### Required work
Find the line with "positions = (jnp.arange(SEQ, dtype=jnp.int32)[None, :]" and the line with "nrm(ks[4], (DEPTH, N_MOD" in the entries below; output exactly those two lines, every line between them, and no others.

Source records
○ ○ ○ ○

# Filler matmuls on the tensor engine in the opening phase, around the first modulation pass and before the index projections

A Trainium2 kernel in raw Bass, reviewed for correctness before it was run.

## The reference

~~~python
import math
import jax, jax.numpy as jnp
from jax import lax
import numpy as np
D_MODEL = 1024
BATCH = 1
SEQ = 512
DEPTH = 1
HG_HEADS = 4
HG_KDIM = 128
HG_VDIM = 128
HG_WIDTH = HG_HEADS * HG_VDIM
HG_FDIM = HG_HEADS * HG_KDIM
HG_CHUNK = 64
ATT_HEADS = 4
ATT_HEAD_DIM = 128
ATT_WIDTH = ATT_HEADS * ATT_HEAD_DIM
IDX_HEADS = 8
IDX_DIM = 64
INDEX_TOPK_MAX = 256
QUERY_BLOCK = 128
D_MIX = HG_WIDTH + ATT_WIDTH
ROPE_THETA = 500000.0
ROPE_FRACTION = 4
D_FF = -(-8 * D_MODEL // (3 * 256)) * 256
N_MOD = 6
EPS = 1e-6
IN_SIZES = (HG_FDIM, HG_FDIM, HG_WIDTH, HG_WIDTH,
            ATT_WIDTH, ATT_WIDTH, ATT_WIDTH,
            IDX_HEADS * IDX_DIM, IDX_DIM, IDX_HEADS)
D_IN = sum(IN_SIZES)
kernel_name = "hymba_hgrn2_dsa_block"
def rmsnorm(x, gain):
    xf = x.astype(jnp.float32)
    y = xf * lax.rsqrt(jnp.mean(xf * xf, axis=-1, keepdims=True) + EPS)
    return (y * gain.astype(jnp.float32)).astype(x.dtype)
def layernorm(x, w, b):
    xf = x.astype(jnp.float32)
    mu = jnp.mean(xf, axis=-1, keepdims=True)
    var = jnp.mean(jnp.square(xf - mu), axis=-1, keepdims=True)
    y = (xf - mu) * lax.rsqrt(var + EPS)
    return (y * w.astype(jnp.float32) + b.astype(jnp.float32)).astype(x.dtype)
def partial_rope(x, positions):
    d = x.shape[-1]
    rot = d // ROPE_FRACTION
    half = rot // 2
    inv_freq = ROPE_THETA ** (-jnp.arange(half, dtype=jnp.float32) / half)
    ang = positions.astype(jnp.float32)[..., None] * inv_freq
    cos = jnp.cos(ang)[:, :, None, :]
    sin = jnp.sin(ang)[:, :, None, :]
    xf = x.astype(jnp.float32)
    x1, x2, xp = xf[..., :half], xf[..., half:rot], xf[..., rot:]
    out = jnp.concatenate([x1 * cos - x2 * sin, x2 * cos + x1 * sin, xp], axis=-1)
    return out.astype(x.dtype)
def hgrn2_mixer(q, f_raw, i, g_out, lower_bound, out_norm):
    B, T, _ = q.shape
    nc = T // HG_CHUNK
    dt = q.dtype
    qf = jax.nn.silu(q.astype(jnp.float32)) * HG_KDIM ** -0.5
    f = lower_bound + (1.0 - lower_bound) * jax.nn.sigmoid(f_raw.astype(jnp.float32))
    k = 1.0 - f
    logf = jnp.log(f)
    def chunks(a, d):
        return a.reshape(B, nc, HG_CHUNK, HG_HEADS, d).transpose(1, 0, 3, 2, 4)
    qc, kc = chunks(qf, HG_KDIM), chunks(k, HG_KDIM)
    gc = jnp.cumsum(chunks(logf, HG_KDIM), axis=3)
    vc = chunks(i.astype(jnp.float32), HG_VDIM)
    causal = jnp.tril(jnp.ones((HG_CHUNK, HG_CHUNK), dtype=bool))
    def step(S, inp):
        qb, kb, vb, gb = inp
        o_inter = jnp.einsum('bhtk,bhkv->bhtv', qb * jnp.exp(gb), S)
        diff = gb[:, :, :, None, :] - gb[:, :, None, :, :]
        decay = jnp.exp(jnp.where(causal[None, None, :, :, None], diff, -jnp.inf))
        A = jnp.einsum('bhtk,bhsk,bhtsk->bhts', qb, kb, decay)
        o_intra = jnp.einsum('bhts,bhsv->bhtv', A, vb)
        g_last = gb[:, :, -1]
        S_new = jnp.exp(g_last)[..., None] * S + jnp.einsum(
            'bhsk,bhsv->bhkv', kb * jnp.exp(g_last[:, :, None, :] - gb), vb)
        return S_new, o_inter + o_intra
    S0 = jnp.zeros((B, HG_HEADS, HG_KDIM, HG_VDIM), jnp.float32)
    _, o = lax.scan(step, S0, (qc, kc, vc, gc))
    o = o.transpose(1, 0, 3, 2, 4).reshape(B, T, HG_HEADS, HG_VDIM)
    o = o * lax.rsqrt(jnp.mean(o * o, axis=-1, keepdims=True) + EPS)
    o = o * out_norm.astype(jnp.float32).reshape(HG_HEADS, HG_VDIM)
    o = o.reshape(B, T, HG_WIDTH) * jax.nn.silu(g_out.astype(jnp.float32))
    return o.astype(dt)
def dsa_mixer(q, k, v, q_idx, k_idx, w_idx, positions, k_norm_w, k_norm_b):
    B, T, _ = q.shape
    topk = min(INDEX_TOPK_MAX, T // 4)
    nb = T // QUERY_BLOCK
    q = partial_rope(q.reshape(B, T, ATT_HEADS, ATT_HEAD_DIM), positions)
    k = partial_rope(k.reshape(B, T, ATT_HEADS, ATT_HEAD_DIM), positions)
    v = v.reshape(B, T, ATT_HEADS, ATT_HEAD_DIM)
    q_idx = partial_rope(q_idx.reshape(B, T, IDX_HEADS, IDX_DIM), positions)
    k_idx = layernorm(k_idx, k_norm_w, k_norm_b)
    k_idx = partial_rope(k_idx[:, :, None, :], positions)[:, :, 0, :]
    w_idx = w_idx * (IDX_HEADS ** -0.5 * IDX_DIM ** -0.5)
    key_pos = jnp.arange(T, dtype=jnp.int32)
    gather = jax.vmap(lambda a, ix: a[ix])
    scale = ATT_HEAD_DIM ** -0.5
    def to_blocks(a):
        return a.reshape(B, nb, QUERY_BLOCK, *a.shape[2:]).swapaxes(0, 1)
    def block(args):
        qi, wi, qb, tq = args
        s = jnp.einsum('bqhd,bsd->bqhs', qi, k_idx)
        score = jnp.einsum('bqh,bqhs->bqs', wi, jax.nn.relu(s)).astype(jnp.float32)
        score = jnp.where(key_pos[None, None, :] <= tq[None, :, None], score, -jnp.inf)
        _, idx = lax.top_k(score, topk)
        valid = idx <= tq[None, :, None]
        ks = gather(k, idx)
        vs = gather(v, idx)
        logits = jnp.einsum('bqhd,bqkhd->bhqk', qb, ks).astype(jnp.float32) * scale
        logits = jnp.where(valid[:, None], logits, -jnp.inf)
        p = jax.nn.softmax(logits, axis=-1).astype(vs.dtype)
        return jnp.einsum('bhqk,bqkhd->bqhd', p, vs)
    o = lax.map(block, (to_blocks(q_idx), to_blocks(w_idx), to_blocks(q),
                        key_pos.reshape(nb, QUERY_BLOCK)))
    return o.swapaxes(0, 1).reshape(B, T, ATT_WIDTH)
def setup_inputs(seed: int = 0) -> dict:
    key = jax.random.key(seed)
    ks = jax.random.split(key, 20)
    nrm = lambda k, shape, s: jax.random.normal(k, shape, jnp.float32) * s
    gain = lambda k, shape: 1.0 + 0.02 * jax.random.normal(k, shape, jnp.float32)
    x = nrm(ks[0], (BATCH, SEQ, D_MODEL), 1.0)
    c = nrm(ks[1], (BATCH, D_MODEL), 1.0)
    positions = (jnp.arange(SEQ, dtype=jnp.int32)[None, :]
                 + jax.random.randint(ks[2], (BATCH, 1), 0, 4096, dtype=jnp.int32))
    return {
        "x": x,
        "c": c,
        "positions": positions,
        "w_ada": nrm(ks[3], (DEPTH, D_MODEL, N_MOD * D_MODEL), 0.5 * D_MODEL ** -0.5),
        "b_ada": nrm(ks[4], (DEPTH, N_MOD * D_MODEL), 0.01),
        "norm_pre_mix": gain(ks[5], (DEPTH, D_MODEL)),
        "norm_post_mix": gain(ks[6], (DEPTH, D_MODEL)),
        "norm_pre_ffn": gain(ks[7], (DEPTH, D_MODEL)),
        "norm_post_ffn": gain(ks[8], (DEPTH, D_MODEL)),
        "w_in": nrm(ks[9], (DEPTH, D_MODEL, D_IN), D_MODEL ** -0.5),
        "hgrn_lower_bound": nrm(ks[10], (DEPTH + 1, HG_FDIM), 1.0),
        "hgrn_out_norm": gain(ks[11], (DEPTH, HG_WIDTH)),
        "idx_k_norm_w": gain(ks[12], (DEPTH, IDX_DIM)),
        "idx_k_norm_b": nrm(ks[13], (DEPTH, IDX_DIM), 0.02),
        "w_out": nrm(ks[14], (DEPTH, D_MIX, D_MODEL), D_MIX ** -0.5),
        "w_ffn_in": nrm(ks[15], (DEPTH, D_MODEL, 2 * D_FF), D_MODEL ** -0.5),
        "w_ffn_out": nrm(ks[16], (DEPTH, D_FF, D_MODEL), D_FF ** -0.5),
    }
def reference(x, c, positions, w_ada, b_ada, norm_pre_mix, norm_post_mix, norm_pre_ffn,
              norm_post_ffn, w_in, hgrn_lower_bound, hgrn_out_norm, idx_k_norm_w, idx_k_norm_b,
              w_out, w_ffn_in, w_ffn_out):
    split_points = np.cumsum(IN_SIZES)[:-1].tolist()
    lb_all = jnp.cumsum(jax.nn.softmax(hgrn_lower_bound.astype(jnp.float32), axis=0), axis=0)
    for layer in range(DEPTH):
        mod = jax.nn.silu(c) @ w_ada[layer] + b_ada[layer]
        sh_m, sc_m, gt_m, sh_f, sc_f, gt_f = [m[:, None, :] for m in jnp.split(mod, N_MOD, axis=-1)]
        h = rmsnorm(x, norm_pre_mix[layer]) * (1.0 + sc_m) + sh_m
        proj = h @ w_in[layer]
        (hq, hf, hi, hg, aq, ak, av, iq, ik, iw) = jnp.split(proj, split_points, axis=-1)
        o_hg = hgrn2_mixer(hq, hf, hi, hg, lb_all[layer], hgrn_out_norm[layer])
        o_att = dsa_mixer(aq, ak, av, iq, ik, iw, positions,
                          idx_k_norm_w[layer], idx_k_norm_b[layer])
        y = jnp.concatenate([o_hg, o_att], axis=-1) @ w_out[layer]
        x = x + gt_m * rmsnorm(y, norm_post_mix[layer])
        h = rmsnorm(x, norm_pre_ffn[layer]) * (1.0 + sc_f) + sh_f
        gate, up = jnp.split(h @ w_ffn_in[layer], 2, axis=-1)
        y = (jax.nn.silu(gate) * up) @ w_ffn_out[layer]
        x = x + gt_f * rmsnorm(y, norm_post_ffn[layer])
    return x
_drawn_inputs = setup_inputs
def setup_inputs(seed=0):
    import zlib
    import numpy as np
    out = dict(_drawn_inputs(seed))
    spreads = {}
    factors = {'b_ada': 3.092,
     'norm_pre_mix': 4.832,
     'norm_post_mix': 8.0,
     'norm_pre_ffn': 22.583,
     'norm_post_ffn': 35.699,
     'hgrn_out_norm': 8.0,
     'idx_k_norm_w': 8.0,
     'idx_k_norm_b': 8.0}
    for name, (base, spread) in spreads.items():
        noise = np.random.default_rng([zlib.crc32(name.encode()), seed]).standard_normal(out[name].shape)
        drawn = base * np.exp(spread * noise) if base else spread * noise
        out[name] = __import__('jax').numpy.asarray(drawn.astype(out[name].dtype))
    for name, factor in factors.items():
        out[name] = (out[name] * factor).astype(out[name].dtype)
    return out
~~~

○ ○ ○ ○

### Exercise result
    positions = (jnp.arange(SEQ, dtype=jnp.int32)[None, :]
                 + jax.random.randint(ks[2], (BATCH, 1), 0, 4096, dtype=jnp.int32))
    return {
        "x": x,
        "c": c,
        "positions": positions,
        "w_ada": nrm(ks[3], (DEPTH, D_MODEL, N_MOD * D_MODEL), 0.5 * D_MODEL ** -0.5),
        "b_ada": nrm(ks[4], (DEPTH, N_MOD * D_MODEL), 0.01),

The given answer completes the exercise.